Required action:
Of the entries below, copy only those lines that contain the word "moves".

Stored dataset items
▬▬▬
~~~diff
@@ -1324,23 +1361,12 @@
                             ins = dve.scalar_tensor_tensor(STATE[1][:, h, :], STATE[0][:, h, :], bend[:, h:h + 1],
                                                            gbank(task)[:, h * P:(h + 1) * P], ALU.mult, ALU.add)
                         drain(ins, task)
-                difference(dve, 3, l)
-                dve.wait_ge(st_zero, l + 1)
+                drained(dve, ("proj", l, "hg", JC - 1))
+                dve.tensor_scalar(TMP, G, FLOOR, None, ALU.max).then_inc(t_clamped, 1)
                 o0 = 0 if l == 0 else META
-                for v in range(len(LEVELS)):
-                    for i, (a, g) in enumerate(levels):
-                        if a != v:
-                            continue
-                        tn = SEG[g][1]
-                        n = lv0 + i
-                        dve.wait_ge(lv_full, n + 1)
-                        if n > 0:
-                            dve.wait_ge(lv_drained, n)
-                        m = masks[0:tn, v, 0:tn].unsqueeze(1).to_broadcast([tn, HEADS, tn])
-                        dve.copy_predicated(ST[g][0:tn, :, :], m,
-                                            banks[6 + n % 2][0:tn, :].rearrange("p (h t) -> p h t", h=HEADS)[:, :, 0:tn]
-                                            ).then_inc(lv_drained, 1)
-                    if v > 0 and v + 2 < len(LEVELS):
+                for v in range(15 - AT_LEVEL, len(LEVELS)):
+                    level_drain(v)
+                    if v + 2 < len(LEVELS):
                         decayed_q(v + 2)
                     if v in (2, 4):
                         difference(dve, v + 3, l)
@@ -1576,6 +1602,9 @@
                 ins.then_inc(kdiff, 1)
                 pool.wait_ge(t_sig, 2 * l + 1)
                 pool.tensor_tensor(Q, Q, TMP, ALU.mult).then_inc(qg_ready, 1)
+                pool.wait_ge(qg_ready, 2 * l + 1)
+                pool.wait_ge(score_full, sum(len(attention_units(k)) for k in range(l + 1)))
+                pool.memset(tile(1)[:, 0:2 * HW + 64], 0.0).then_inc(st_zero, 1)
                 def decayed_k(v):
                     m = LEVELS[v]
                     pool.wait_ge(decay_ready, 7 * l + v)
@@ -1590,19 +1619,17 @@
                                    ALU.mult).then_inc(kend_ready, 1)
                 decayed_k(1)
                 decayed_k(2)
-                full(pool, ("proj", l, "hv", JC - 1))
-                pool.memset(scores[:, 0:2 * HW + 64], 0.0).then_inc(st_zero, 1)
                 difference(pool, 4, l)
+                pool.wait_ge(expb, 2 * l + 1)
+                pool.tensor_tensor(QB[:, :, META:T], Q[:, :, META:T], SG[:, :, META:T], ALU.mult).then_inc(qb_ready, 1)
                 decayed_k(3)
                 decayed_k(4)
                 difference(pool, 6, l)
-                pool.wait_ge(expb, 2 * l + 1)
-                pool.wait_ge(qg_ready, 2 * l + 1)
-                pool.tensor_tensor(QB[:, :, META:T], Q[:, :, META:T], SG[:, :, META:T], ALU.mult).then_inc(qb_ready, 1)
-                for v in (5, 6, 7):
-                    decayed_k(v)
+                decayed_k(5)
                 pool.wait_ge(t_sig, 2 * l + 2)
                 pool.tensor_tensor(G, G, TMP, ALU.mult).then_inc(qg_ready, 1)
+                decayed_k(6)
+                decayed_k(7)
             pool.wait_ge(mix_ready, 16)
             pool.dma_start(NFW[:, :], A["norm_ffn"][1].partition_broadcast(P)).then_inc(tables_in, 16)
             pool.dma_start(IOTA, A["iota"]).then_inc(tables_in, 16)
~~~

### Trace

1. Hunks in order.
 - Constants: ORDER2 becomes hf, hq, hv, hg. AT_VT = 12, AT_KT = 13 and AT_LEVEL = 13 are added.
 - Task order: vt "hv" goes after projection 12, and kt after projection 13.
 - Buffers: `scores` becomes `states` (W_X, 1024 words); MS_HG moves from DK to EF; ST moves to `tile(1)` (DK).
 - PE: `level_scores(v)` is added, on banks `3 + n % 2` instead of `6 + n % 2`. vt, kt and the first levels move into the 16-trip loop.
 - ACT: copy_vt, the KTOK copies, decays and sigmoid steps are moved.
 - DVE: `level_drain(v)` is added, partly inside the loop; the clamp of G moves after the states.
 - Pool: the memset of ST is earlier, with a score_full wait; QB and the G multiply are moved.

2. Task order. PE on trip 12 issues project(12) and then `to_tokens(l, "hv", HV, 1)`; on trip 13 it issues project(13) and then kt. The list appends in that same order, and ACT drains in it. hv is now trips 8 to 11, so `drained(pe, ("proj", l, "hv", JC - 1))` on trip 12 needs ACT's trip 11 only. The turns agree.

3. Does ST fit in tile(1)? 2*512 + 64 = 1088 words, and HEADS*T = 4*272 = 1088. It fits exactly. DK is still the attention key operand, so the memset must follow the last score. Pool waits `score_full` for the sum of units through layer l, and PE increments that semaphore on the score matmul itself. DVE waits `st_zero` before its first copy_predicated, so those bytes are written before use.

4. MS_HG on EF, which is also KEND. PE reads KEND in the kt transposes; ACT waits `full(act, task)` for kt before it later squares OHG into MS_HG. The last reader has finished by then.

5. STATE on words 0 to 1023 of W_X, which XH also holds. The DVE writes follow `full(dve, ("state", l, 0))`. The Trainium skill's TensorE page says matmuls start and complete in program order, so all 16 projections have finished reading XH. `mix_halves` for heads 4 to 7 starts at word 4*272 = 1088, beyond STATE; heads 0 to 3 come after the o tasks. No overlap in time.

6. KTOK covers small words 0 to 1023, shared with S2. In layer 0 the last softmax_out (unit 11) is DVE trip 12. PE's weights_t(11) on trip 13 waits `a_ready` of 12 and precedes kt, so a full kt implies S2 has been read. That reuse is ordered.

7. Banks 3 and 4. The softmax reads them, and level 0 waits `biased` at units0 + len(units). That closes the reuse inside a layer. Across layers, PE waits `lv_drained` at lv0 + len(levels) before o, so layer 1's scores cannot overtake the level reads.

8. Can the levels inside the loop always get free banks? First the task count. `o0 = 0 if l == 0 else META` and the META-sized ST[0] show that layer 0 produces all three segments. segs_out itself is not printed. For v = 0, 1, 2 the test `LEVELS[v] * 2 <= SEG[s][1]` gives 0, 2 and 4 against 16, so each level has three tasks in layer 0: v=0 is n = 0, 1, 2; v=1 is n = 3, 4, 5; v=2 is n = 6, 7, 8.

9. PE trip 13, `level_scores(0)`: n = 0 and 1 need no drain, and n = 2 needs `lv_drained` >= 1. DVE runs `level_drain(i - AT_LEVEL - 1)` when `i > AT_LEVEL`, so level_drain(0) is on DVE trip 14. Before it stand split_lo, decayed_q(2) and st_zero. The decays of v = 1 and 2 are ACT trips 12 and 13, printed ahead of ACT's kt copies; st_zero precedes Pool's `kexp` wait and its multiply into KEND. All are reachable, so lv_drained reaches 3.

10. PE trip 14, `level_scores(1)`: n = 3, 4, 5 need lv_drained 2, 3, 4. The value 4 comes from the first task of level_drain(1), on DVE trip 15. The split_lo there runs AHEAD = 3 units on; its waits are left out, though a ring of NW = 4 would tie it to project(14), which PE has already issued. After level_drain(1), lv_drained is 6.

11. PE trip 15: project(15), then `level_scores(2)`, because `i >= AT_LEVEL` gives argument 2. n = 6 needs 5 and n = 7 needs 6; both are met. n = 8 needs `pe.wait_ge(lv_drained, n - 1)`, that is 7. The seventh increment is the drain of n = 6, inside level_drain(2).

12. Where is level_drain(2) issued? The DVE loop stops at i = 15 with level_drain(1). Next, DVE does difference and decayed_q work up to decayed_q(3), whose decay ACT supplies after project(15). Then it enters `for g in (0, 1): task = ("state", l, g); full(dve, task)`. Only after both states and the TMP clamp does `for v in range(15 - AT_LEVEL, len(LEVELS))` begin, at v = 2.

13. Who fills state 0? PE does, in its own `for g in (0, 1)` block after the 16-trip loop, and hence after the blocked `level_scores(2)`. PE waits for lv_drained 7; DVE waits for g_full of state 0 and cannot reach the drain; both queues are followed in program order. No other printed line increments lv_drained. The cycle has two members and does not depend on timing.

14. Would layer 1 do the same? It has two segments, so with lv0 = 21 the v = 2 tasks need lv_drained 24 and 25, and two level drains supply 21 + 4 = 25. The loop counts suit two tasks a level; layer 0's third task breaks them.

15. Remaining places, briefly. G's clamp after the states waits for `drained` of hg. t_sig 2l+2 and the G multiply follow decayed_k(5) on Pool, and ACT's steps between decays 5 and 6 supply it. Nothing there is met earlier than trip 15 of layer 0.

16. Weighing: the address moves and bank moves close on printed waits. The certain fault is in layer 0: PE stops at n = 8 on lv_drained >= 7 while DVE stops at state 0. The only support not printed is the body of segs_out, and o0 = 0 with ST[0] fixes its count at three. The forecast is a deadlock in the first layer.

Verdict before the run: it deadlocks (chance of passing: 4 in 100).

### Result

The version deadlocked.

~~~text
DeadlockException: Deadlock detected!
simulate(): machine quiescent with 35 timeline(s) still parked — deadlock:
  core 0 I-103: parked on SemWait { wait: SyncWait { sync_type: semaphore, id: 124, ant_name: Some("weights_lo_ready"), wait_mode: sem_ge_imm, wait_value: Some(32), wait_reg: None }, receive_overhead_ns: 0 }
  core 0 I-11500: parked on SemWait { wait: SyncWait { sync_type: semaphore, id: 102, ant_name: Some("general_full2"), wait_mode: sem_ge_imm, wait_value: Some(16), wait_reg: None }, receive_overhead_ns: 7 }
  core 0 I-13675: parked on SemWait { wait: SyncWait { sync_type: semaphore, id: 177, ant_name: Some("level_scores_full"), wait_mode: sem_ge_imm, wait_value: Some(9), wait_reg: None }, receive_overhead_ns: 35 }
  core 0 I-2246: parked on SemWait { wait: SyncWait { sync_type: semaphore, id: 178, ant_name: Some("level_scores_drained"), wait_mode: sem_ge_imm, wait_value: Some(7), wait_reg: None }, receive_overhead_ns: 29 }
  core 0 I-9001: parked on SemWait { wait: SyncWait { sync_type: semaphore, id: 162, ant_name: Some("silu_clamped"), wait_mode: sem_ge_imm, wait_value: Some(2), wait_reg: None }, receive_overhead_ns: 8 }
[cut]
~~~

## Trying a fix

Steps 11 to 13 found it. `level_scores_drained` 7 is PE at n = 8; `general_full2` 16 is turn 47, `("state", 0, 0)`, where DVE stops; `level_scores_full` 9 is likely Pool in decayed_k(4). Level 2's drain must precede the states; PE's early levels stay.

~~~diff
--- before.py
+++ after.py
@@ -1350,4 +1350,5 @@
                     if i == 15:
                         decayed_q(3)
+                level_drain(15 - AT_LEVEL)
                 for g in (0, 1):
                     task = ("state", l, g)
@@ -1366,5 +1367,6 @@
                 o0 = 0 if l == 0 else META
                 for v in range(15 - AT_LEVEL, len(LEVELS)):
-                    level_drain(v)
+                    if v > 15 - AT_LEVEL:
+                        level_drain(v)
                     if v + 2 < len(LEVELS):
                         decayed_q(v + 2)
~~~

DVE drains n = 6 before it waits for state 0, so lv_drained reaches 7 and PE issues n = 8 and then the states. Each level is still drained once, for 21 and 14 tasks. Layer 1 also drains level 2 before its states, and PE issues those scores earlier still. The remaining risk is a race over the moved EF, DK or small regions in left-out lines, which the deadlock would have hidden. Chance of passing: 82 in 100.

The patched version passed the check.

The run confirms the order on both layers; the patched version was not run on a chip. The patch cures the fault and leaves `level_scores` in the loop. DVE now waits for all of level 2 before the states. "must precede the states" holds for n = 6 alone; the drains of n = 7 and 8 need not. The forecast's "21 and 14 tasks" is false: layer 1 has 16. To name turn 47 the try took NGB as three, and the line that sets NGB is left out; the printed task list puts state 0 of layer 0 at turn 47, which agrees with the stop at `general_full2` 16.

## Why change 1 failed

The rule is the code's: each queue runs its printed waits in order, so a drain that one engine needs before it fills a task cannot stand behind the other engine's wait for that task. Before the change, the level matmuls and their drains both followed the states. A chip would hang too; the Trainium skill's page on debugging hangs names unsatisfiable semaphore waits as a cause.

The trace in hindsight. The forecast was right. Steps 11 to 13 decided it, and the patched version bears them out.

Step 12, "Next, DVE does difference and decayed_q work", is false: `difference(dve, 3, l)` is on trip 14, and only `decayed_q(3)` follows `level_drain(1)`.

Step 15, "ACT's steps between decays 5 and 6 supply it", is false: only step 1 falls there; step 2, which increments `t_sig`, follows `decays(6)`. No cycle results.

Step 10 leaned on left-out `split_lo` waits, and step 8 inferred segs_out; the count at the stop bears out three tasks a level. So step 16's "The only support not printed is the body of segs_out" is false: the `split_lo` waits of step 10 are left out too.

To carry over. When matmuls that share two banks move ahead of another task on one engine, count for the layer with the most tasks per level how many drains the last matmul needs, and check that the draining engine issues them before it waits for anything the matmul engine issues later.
▬▬▬
The completed task:
 - Buffers: `scores` becomes `states` (W_X, 1024 words); MS_HG moves from DK to EF; ST moves to `tile(1)` (DK).
 - DVE: `level_drain(v)` is added, partly inside the loop; the clamp of G moves after the states.
16. Weighing: the address moves and bank moves close on printed waits. The certain fault is in layer 0: PE stops at n = 8 on lv_drained >= 7 while DVE stops at state 0. The only support not printed is the body of segs_out, and o0 = 0 with ST[0] fixes its count at three. The forecast is a deadlock in the first layer.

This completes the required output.